BEGIN DATA TO EXAMINE

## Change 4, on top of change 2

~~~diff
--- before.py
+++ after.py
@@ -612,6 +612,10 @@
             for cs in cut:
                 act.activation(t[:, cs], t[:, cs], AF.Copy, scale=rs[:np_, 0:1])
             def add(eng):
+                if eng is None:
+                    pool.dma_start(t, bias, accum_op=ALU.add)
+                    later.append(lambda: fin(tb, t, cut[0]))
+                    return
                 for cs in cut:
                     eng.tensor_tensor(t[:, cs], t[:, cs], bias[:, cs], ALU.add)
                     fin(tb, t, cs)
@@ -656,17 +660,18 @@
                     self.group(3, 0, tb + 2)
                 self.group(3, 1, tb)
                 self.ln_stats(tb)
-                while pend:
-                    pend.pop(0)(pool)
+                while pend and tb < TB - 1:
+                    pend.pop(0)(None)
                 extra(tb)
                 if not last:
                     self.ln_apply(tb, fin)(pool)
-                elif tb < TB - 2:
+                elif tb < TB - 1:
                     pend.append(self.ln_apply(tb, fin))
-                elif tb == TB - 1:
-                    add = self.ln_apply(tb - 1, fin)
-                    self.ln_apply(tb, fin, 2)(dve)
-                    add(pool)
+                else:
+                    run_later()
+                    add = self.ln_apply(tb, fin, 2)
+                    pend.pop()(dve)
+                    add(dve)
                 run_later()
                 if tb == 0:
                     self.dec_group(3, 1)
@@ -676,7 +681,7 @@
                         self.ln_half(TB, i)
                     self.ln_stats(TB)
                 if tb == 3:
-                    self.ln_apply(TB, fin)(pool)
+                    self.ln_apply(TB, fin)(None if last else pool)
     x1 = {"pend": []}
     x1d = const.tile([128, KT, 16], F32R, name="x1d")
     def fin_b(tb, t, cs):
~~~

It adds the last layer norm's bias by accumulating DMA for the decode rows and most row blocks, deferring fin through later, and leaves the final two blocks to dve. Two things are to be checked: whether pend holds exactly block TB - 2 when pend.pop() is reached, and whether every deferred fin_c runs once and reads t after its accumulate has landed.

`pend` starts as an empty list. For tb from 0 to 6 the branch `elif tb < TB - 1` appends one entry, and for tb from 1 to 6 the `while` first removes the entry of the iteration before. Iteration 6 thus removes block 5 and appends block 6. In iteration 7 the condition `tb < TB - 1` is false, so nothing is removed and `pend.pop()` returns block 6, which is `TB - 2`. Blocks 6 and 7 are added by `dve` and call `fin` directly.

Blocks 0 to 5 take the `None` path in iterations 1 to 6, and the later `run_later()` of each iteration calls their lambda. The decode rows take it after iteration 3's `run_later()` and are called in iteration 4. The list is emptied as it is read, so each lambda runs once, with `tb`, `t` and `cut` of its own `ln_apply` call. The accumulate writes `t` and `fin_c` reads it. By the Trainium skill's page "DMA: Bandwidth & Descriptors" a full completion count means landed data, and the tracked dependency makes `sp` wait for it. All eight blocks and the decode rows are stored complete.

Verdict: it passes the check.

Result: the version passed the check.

END DATA TO EXAMINE
BEGIN DATA TO EXAMINE

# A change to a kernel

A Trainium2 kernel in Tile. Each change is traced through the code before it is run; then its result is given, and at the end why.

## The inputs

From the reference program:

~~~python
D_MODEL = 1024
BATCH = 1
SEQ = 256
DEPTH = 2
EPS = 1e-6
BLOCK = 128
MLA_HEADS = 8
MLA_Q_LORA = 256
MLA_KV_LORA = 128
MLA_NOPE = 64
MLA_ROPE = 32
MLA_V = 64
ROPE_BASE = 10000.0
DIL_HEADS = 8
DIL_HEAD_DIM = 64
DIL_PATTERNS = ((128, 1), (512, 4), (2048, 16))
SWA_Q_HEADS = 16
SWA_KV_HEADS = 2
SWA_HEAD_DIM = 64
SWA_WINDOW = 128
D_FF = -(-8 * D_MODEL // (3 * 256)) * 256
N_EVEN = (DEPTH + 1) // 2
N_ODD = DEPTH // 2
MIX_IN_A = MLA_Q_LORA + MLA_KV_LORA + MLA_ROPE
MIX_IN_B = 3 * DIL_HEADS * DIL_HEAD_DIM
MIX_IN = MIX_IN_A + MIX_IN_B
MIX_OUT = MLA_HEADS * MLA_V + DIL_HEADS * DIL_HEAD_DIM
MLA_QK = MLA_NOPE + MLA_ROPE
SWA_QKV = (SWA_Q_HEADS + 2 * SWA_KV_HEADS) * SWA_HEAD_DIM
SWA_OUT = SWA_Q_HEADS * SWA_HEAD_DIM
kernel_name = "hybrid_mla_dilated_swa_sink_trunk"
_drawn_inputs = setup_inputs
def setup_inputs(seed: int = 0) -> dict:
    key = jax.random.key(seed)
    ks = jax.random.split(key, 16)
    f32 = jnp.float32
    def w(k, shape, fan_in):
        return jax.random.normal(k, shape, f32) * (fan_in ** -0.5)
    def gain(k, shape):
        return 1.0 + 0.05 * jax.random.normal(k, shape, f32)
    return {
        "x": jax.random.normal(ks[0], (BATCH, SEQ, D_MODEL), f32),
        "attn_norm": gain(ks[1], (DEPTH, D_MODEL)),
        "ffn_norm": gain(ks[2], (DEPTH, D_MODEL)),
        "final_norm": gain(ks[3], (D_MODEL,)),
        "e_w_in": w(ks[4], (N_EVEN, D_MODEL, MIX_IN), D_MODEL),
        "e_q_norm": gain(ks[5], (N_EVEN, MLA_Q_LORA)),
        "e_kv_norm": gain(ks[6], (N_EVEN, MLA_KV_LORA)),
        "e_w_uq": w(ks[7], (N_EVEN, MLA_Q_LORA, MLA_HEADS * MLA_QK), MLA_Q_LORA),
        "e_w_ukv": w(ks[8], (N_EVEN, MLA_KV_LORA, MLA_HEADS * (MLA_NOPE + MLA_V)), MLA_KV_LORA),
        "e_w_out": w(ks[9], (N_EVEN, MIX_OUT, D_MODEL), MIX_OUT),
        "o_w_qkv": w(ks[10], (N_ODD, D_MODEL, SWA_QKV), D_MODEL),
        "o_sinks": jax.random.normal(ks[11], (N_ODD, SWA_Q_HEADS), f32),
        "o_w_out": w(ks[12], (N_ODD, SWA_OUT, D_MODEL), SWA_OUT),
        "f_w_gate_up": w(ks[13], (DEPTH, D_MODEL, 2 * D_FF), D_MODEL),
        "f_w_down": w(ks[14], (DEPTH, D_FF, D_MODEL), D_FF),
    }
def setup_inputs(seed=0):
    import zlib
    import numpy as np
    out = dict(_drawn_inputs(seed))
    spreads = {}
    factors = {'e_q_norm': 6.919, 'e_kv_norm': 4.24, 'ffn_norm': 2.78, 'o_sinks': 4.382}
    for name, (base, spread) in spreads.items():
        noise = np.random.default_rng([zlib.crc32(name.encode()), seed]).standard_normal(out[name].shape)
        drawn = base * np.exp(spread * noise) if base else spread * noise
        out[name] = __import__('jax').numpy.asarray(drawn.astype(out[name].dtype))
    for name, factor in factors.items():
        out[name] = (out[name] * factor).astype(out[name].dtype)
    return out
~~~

END DATA TO EXAMINE

TASK DIRECTIONS> From the entries above, collect every line with the string "zlib" in it.

RESULT FOR THIS TASK>
    import zlib
        noise = np.random.default_rng([zlib.crc32(name.encode()), seed]).standard_normal(out[name].shape)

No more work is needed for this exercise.